### Supplied records
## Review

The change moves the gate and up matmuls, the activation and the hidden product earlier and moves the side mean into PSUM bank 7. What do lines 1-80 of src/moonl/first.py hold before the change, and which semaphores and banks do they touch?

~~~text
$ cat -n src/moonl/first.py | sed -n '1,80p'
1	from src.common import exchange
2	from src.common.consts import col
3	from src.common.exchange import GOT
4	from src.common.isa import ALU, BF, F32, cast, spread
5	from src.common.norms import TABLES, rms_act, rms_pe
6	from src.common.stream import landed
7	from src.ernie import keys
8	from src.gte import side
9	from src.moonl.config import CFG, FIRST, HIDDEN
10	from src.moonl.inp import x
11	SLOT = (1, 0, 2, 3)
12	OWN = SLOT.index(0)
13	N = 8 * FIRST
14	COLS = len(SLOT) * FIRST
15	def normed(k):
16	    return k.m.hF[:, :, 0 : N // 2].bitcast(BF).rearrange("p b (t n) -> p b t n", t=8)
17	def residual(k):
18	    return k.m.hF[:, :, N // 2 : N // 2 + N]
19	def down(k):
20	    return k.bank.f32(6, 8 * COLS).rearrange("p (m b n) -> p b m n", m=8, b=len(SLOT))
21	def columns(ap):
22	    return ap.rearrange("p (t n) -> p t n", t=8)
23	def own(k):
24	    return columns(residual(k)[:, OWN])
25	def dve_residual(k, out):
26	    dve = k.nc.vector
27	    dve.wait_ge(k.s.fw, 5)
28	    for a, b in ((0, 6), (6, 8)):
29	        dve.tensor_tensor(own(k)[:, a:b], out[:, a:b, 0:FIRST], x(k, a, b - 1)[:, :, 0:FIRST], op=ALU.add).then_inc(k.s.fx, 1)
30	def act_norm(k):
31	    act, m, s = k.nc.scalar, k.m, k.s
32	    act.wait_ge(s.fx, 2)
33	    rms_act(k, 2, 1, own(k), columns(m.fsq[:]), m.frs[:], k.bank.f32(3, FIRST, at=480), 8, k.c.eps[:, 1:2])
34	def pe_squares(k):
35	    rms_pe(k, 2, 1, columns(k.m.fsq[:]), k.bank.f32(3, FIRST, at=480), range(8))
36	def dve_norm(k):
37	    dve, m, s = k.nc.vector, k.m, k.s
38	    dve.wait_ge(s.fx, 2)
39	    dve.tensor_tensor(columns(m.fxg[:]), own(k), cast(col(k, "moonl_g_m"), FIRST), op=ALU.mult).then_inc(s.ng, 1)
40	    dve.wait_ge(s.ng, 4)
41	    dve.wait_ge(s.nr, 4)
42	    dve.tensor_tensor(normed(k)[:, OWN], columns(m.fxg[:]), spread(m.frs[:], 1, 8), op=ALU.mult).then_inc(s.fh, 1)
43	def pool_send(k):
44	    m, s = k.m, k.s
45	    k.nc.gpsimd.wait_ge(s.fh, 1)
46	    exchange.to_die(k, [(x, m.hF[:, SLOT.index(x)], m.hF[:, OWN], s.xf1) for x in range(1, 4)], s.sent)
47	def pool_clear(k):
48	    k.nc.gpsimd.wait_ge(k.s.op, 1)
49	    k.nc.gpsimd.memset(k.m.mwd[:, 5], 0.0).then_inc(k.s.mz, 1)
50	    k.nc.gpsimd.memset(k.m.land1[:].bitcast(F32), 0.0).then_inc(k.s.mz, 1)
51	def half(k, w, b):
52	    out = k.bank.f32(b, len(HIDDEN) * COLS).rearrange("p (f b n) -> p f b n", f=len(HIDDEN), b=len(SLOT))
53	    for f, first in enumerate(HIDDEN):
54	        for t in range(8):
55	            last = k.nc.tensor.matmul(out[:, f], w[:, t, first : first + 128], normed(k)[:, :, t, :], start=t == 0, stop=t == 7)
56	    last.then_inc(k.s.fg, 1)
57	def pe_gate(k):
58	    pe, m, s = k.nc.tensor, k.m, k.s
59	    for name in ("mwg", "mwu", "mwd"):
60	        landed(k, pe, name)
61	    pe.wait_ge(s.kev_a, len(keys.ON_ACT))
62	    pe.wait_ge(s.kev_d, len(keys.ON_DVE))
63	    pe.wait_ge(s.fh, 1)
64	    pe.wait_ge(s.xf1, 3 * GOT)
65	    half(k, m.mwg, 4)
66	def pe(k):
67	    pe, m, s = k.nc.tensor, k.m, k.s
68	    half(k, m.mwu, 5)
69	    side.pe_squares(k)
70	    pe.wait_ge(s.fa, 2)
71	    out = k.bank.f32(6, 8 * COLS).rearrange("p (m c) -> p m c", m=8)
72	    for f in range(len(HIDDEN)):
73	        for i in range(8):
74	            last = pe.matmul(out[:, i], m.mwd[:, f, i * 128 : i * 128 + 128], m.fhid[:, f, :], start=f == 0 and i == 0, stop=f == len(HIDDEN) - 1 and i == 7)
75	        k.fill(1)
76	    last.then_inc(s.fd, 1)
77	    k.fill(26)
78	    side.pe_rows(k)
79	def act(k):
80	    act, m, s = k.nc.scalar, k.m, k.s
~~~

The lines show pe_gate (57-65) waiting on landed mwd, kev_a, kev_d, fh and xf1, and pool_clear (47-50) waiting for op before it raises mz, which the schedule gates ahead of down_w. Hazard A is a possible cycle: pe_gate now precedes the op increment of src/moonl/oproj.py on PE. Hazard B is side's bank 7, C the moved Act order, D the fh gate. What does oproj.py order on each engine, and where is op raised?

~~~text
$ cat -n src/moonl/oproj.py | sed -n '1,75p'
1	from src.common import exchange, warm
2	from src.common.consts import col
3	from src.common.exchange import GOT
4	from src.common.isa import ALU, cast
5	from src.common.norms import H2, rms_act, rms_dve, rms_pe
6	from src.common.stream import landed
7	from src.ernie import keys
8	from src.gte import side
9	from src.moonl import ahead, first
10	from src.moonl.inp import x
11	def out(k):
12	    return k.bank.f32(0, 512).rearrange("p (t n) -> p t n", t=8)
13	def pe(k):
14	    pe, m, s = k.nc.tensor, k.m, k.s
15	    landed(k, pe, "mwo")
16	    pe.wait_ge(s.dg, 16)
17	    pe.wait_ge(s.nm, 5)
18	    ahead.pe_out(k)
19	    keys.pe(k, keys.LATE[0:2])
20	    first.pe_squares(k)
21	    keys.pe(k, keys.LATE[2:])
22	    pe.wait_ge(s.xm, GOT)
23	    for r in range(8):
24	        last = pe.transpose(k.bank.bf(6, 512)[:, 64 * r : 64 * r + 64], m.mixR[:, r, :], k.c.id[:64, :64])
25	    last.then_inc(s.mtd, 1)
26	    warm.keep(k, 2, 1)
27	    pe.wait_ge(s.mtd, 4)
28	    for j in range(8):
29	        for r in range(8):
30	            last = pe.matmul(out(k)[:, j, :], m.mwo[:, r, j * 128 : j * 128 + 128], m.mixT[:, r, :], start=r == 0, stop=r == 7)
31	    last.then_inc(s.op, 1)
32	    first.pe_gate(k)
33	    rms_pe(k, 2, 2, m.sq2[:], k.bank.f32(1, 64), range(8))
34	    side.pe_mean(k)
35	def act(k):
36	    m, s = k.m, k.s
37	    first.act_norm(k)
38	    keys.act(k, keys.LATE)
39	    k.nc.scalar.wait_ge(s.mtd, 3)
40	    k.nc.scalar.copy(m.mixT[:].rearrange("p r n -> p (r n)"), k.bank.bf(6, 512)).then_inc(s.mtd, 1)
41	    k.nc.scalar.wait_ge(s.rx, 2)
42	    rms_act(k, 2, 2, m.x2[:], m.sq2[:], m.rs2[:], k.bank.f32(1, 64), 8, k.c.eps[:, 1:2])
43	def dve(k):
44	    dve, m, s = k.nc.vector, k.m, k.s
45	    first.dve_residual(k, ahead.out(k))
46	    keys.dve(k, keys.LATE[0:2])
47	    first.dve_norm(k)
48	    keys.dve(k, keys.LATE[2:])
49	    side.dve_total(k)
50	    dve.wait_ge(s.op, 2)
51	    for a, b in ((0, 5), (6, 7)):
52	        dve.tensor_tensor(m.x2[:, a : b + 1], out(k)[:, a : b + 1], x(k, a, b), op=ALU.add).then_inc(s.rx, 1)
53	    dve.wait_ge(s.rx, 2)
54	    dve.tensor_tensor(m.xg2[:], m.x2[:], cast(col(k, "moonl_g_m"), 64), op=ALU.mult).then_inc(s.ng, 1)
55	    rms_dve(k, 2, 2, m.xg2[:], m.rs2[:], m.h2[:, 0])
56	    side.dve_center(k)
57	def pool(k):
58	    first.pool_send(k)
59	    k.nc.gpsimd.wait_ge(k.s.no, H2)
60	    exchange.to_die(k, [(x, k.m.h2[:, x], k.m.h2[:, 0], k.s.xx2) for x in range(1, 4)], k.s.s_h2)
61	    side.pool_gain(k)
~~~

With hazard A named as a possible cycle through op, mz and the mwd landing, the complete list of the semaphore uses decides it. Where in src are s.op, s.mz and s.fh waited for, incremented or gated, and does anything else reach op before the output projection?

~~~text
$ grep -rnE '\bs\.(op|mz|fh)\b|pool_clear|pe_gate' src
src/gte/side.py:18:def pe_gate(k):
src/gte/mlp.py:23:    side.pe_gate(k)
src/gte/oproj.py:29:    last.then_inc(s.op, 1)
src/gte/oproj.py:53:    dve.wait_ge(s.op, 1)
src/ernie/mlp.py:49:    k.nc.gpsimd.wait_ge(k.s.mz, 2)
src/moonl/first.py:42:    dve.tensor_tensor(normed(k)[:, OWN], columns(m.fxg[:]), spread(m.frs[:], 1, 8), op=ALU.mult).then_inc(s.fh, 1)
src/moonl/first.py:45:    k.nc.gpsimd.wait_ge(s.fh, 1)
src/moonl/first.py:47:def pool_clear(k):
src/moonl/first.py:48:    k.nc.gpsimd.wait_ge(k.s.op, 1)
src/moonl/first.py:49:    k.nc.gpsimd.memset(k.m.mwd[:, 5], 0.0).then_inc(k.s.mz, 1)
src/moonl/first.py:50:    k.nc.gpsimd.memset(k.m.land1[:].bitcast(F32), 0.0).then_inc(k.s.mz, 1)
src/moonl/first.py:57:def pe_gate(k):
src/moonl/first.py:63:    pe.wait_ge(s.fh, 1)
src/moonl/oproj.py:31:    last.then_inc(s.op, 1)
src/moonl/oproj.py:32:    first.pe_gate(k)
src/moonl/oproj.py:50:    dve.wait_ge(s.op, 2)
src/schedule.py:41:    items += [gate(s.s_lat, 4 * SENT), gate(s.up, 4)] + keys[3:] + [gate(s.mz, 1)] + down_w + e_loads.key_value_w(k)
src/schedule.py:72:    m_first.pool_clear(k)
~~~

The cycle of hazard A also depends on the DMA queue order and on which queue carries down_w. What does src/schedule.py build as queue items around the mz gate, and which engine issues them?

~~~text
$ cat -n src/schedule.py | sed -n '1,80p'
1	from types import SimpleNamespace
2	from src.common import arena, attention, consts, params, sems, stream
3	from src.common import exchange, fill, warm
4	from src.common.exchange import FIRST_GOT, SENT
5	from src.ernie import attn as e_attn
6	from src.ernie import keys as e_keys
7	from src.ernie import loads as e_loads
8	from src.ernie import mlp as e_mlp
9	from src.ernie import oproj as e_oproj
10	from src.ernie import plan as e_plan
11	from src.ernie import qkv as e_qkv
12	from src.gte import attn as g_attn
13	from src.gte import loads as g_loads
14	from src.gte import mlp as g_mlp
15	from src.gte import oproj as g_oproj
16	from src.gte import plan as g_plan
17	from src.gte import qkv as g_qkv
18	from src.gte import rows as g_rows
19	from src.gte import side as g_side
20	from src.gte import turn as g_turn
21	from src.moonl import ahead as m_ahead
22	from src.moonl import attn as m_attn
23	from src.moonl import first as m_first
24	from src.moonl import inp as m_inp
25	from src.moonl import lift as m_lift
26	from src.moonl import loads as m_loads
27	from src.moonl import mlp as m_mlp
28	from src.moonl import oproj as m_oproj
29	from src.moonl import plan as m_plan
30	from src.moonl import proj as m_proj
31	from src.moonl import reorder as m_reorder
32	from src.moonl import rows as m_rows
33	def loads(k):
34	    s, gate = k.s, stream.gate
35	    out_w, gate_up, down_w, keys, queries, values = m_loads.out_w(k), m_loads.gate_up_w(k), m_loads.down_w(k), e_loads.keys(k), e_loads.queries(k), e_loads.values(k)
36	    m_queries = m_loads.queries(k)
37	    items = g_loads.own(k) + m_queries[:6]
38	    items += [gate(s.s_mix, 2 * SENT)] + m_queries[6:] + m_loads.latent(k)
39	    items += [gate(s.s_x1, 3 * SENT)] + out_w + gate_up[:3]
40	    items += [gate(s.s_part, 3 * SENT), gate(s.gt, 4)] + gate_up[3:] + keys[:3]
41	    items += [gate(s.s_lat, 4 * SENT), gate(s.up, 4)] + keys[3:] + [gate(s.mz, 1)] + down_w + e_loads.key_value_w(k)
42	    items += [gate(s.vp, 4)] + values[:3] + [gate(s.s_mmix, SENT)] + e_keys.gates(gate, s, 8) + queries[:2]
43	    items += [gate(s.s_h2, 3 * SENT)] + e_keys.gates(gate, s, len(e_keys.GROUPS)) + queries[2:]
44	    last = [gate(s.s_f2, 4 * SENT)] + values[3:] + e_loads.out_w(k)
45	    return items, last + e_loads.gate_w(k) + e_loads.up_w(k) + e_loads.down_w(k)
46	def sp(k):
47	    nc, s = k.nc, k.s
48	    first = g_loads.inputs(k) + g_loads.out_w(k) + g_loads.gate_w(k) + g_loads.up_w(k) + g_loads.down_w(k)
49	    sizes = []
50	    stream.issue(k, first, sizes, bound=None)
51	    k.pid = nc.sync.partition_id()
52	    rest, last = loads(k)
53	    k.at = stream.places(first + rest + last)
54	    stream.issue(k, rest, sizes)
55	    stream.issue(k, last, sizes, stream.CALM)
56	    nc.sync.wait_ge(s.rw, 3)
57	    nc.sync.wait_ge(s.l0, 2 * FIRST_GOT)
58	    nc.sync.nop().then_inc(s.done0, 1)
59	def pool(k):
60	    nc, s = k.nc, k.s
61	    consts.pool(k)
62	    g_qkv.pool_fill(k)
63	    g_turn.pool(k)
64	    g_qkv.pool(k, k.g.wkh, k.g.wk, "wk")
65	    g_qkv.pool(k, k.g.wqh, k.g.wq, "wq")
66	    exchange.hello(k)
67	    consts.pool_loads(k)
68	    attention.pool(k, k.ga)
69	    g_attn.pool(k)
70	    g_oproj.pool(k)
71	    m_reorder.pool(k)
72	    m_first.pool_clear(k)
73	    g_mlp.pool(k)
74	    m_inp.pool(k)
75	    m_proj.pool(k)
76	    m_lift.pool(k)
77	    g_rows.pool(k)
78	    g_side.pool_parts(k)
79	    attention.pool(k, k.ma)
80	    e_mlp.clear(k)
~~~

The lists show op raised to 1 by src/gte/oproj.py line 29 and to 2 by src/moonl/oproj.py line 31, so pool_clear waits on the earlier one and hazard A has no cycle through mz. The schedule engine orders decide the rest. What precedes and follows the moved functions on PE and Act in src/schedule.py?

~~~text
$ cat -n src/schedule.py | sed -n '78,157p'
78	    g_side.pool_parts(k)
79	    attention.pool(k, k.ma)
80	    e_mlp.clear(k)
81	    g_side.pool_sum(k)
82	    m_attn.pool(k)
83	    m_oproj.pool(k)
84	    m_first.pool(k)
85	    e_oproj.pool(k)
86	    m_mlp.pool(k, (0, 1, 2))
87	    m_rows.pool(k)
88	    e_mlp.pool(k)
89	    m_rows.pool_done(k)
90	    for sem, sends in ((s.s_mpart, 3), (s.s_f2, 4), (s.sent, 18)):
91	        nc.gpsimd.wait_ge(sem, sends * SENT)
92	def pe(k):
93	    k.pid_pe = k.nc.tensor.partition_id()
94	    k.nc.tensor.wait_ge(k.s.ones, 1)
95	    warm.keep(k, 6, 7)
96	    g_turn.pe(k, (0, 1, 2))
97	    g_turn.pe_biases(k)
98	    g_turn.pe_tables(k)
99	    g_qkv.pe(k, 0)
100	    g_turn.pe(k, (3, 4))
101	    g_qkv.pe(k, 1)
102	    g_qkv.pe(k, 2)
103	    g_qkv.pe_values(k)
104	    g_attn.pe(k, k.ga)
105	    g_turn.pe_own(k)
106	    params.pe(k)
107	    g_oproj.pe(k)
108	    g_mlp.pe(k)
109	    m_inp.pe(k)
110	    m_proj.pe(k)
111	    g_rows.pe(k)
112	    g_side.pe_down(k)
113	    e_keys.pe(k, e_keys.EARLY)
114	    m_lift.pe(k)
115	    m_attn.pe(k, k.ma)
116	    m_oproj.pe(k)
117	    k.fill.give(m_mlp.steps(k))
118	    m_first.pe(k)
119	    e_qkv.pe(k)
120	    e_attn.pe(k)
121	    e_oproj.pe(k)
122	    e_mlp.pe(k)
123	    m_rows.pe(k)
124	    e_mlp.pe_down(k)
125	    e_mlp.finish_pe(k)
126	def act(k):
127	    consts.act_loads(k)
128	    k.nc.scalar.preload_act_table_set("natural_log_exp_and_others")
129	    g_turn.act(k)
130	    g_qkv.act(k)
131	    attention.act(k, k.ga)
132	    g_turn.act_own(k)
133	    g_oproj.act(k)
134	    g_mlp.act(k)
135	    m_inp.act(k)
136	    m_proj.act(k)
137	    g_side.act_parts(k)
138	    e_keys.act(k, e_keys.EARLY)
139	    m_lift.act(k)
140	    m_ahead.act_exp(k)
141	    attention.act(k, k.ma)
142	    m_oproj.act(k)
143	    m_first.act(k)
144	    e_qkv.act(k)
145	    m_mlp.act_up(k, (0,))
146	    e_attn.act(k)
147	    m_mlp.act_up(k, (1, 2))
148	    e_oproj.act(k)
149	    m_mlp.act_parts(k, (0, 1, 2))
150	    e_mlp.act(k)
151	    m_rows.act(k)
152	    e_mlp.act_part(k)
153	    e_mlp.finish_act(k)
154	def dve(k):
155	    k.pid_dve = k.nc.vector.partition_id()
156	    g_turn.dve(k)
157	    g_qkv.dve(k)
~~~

### Goal of the exercise
Above are the entries. Output exactly the lines beginning with the line that has "import FIRST_GOT, SENT" and ending with the line that has "loads as g_loads".

### Response to this exercise
4	from src.common.exchange import FIRST_GOT, SENT
5	from src.ernie import attn as e_attn
6	from src.ernie import keys as e_keys
7	from src.ernie import loads as e_loads
8	from src.ernie import mlp as e_mlp
9	from src.ernie import oproj as e_oproj
10	from src.ernie import plan as e_plan
11	from src.ernie import qkv as e_qkv
12	from src.gte import attn as g_attn
13	from src.gte import loads as g_loads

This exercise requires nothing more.